#### Given data

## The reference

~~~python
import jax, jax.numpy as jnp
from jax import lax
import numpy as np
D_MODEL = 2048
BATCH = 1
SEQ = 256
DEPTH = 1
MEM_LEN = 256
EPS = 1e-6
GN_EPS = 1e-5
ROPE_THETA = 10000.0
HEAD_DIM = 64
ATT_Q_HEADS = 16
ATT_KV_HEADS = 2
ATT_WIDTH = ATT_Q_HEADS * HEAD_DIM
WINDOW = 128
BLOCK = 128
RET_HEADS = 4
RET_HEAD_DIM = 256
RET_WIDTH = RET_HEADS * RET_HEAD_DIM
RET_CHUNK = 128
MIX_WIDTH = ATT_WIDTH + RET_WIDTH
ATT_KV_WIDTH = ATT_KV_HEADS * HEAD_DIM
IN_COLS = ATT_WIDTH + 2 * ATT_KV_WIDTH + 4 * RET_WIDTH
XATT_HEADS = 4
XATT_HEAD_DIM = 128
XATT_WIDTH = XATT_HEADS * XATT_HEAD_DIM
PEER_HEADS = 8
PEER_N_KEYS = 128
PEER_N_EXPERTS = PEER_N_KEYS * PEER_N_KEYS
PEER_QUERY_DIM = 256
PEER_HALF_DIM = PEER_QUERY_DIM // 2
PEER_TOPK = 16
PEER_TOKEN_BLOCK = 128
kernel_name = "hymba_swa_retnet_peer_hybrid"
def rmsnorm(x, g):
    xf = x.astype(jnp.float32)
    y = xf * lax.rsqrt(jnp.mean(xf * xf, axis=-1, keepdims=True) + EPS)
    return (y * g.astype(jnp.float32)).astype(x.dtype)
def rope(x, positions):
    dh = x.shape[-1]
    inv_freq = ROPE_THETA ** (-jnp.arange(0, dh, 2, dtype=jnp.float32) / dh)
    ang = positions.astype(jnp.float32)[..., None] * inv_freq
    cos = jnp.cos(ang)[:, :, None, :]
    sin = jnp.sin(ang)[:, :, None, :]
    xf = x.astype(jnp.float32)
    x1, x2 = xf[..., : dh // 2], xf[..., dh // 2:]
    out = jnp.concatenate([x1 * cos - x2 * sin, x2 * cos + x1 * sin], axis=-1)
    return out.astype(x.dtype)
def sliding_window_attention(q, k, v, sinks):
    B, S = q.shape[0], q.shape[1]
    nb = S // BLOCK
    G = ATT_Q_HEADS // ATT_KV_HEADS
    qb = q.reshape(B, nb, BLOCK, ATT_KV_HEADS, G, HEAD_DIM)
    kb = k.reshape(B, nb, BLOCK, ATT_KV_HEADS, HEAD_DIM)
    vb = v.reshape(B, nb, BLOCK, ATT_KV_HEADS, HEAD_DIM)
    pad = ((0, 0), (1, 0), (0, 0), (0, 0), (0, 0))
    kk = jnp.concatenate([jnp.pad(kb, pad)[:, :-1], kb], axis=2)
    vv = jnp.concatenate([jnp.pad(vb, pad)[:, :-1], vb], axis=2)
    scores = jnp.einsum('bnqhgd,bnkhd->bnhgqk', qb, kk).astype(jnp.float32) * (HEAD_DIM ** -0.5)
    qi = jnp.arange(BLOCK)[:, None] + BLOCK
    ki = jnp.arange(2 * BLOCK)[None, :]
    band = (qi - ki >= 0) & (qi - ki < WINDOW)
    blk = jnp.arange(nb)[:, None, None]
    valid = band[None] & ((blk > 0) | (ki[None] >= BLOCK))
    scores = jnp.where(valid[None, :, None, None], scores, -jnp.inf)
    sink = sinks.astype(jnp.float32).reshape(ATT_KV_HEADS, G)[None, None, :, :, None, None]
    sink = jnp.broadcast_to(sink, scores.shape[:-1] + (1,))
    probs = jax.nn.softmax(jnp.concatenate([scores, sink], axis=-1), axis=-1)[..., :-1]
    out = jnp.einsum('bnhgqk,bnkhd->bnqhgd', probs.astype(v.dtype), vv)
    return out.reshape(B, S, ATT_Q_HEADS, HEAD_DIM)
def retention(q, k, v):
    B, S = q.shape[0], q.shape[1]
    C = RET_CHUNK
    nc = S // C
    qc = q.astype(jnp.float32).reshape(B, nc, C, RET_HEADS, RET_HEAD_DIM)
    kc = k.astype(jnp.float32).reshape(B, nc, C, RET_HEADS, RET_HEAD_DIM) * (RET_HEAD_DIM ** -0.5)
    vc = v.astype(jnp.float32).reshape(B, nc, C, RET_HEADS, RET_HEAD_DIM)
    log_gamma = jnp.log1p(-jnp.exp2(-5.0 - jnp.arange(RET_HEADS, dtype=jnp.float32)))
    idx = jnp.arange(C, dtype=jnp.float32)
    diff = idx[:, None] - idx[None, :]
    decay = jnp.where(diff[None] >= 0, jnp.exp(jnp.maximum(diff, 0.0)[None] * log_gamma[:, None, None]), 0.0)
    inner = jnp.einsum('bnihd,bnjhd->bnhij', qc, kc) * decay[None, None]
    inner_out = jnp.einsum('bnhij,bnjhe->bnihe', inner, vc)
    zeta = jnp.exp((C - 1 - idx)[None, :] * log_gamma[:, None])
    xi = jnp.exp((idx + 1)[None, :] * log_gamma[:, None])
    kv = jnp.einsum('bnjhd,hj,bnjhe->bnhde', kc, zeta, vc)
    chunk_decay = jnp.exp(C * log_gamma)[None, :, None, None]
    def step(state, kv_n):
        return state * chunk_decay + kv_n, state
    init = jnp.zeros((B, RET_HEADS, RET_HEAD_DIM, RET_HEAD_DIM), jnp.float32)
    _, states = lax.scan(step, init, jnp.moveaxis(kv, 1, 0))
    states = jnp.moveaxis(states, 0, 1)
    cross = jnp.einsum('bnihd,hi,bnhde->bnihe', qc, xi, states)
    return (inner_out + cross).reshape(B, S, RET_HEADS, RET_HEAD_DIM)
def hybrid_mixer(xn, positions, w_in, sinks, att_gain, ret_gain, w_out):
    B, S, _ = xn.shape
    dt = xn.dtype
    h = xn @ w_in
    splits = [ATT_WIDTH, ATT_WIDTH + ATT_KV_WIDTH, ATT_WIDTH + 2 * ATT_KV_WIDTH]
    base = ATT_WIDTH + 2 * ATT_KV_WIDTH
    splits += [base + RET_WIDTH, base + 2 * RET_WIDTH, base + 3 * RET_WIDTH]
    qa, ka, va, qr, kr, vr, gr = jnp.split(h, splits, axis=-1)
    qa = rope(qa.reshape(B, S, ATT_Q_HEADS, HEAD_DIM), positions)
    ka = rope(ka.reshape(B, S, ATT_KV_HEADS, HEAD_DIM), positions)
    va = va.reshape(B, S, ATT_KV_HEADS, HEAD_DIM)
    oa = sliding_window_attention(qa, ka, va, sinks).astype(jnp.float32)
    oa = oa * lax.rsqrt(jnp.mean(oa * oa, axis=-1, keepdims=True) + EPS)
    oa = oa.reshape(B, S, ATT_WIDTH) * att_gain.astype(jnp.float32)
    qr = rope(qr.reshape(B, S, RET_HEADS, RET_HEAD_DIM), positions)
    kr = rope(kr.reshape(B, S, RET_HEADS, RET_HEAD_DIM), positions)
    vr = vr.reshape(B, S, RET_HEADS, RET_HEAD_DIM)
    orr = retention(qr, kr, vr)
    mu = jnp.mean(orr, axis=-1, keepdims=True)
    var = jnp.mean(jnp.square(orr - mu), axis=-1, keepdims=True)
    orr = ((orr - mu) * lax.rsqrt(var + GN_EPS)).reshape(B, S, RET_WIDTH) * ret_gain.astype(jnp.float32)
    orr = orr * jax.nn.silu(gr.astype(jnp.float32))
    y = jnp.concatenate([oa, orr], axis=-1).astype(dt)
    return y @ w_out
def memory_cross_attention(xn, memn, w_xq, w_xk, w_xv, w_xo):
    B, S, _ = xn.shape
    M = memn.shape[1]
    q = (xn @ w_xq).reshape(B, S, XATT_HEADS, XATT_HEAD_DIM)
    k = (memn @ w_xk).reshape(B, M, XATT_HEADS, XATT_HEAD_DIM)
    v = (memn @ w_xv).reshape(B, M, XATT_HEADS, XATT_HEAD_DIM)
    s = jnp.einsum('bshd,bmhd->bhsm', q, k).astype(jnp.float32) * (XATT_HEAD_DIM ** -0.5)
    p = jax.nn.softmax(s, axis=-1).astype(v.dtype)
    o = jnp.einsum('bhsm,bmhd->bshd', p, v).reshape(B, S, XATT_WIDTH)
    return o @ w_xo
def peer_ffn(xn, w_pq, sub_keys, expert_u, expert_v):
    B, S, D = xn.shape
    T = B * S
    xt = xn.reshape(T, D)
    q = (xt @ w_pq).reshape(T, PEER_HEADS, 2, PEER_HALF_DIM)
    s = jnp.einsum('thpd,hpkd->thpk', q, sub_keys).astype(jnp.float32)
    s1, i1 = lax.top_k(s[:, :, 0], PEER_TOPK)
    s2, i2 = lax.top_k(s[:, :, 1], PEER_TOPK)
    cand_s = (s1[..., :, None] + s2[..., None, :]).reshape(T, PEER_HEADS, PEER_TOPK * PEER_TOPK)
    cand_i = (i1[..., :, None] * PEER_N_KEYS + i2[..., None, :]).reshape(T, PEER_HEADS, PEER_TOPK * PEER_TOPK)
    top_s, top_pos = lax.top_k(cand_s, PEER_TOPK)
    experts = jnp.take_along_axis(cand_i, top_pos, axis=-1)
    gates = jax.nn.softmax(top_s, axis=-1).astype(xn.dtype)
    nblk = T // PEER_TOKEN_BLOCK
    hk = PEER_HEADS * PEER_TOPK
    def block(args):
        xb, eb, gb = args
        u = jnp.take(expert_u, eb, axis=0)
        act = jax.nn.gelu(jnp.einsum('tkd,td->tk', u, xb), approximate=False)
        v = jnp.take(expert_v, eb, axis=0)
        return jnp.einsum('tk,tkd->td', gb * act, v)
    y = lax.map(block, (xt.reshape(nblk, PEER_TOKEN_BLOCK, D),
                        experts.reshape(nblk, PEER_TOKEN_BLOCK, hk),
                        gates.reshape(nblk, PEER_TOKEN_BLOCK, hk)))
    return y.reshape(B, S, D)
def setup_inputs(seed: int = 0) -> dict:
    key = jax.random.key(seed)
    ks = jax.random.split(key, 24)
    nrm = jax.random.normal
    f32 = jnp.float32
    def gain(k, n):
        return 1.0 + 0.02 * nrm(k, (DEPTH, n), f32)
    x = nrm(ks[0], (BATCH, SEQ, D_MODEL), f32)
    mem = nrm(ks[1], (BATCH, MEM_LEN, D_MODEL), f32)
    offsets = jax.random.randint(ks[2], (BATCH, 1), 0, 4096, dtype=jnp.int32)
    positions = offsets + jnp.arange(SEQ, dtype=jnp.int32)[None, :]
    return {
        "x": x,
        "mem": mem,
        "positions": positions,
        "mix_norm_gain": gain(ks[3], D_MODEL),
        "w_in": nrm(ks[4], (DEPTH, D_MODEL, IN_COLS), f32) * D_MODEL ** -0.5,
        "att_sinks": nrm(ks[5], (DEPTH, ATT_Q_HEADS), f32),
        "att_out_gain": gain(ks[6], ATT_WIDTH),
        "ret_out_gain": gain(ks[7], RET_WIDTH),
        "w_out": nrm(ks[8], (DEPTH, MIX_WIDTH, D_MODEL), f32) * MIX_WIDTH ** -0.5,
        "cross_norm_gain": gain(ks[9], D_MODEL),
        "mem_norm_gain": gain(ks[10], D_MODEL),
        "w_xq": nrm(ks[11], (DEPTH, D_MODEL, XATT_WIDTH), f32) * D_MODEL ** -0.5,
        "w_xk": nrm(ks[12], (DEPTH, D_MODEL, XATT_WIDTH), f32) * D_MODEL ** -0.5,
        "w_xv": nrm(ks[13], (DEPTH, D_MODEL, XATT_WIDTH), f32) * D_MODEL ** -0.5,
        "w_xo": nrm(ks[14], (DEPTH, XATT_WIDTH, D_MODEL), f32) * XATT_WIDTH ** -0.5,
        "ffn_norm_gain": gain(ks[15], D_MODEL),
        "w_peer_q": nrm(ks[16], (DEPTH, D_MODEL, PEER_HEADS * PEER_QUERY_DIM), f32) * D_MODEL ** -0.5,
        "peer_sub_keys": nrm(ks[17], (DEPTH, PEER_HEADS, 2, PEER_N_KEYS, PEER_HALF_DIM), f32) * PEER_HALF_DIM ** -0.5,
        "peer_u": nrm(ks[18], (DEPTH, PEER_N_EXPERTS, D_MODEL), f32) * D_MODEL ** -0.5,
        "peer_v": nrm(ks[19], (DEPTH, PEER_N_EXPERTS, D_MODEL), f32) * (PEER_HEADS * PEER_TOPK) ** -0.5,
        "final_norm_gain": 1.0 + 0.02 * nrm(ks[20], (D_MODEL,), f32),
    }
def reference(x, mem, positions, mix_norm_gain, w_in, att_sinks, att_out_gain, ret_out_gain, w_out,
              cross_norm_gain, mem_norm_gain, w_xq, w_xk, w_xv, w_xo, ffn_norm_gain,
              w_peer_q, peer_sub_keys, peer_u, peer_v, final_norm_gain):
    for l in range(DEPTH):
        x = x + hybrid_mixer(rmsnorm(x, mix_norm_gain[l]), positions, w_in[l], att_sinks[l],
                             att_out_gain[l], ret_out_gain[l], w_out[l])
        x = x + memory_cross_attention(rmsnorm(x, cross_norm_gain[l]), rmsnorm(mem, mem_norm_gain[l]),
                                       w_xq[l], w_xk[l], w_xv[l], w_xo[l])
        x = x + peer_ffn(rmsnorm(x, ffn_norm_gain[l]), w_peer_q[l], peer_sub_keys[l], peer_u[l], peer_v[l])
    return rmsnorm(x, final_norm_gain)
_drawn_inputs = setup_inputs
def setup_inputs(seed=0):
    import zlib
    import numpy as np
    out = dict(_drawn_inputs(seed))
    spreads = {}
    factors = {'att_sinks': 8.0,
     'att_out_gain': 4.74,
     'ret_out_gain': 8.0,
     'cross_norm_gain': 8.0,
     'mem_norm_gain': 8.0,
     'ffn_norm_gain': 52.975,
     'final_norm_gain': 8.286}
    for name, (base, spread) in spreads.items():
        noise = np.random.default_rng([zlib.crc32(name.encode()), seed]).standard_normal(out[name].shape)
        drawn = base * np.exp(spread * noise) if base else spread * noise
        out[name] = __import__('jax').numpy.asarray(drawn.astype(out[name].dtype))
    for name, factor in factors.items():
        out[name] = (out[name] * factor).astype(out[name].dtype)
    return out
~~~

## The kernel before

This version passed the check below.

#### Aim of the exercise
Give again, exactly as written, every line from the first one above through the line that has "dh = x.shape[-1]" in it.

#### Answer to the exercise
## The reference

~~~python
import jax, jax.numpy as jnp
from jax import lax
import numpy as np
D_MODEL = 2048
BATCH = 1
SEQ = 256
DEPTH = 1
MEM_LEN = 256
EPS = 1e-6
GN_EPS = 1e-5
ROPE_THETA = 10000.0
HEAD_DIM = 64
ATT_Q_HEADS = 16
ATT_KV_HEADS = 2
ATT_WIDTH = ATT_Q_HEADS * HEAD_DIM
WINDOW = 128
BLOCK = 128
RET_HEADS = 4
RET_HEAD_DIM = 256
RET_WIDTH = RET_HEADS * RET_HEAD_DIM
RET_CHUNK = 128
MIX_WIDTH = ATT_WIDTH + RET_WIDTH
ATT_KV_WIDTH = ATT_KV_HEADS * HEAD_DIM
IN_COLS = ATT_WIDTH + 2 * ATT_KV_WIDTH + 4 * RET_WIDTH
XATT_HEADS = 4
XATT_HEAD_DIM = 128
XATT_WIDTH = XATT_HEADS * XATT_HEAD_DIM
PEER_HEADS = 8
PEER_N_KEYS = 128
PEER_N_EXPERTS = PEER_N_KEYS * PEER_N_KEYS
PEER_QUERY_DIM = 256
PEER_HALF_DIM = PEER_QUERY_DIM // 2
PEER_TOPK = 16
PEER_TOKEN_BLOCK = 128
kernel_name = "hymba_swa_retnet_peer_hybrid"
def rmsnorm(x, g):
    xf = x.astype(jnp.float32)
    y = xf * lax.rsqrt(jnp.mean(xf * xf, axis=-1, keepdims=True) + EPS)
    return (y * g.astype(jnp.float32)).astype(x.dtype)
def rope(x, positions):
    dh = x.shape[-1]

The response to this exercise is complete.